**WORK INSTRUCTIONS:**
Taking the line with "pe.wait_ge(sums_ready, n + 1)" as the first and the line with "if layer == 0" as the last, set down exactly every line in that range from the entries below, and no more.

--------------------

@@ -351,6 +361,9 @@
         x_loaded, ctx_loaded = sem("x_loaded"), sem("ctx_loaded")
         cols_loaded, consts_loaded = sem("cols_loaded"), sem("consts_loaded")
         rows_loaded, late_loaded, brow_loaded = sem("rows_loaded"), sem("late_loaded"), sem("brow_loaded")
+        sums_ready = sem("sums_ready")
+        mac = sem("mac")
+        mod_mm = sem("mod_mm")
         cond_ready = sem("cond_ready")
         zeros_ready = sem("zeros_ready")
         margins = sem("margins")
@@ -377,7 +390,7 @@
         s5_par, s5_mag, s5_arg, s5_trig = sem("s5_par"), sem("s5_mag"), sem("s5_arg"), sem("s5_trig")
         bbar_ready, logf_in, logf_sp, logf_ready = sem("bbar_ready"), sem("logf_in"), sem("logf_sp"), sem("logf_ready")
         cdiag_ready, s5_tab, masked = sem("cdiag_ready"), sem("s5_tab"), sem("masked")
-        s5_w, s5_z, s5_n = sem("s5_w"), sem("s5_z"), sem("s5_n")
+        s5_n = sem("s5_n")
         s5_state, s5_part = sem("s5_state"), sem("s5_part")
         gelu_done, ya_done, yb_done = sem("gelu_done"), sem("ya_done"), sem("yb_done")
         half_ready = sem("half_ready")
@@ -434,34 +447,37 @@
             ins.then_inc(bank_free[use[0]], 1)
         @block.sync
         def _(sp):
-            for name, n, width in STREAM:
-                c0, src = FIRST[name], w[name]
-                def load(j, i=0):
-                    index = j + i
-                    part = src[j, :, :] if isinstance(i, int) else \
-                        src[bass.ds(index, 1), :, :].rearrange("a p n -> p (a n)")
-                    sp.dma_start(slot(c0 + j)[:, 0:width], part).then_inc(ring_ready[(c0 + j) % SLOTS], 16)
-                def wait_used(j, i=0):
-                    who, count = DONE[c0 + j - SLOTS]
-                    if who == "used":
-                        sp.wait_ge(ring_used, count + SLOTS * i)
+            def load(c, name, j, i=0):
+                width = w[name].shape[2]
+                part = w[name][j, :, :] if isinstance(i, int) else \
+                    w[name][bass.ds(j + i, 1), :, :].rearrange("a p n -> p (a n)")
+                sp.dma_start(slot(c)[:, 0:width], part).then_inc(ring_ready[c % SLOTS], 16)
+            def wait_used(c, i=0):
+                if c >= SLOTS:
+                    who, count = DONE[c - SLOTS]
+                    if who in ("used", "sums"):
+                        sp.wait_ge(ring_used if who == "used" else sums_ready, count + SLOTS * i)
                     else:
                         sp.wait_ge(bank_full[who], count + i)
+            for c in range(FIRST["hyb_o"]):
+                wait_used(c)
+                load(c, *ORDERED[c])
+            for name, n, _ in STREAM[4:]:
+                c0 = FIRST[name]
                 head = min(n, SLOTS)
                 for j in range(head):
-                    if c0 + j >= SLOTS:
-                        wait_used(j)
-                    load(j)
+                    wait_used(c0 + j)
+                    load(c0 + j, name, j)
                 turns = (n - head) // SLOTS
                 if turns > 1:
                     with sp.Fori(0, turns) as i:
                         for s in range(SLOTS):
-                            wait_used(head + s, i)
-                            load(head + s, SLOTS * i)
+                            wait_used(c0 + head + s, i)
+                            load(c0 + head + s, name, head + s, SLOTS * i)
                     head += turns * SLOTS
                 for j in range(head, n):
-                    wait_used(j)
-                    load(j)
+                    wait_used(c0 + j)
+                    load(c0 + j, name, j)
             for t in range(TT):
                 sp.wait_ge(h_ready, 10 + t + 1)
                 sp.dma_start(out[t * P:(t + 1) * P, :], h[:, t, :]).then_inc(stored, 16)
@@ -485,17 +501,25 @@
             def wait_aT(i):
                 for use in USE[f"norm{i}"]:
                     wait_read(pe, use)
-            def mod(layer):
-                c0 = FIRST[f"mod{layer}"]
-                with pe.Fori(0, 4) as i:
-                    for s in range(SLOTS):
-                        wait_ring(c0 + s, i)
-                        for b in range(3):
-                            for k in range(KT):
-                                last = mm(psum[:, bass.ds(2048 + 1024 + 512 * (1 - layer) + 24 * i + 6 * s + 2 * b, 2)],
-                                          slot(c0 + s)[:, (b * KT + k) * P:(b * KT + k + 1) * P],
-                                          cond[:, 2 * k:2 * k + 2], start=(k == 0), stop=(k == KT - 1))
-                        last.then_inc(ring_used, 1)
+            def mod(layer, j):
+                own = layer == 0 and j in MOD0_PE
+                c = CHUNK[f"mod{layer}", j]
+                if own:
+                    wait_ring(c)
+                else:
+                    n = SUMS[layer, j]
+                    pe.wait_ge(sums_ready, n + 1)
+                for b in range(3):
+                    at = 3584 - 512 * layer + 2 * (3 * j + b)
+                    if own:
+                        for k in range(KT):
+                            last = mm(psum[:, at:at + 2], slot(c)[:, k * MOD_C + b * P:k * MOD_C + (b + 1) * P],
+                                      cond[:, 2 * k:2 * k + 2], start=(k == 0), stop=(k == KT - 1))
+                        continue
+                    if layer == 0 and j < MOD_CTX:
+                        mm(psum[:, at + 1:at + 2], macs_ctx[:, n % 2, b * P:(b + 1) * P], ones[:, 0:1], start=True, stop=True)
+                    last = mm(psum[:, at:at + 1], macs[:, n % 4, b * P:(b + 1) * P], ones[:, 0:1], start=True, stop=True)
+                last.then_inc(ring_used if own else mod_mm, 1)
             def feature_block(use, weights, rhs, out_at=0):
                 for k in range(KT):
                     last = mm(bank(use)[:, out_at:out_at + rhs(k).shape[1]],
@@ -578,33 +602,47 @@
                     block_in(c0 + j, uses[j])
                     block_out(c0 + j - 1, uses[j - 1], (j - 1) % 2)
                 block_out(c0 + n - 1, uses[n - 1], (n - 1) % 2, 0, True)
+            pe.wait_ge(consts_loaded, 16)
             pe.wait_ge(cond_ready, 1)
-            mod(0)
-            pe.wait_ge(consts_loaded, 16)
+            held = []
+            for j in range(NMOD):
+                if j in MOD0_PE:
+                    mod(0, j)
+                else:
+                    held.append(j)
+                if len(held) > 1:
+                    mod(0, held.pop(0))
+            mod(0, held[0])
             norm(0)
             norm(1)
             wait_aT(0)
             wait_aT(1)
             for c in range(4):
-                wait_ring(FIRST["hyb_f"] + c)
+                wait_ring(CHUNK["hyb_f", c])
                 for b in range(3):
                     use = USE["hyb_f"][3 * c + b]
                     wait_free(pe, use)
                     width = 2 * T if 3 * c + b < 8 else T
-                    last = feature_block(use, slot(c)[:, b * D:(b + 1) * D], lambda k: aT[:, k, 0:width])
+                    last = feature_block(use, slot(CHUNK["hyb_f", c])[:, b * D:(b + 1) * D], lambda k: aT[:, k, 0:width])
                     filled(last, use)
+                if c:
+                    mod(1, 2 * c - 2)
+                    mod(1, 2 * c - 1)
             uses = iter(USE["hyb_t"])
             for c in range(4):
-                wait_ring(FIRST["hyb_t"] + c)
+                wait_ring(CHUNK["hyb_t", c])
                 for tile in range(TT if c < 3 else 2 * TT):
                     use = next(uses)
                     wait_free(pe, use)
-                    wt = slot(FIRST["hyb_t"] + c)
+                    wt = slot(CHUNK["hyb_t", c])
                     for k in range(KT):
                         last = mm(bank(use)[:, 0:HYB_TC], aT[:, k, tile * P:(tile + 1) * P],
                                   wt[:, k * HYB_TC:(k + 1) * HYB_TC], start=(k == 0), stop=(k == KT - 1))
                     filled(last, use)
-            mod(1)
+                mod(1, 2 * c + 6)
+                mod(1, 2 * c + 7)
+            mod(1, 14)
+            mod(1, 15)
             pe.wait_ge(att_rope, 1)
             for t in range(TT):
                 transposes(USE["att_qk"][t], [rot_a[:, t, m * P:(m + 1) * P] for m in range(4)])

--------------------

**SOLUTION:**
+                    pe.wait_ge(sums_ready, n + 1)
+                for b in range(3):
+                    at = 3584 - 512 * layer + 2 * (3 * j + b)
+                    if own:
+                        for k in range(KT):
+                            last = mm(psum[:, at:at + 2], slot(c)[:, k * MOD_C + b * P:k * MOD_C + (b + 1) * P],
+                                      cond[:, 2 * k:2 * k + 2], start=(k == 0), stop=(k == KT - 1))
+                        continue
+                    if layer == 0 and j < MOD_CTX:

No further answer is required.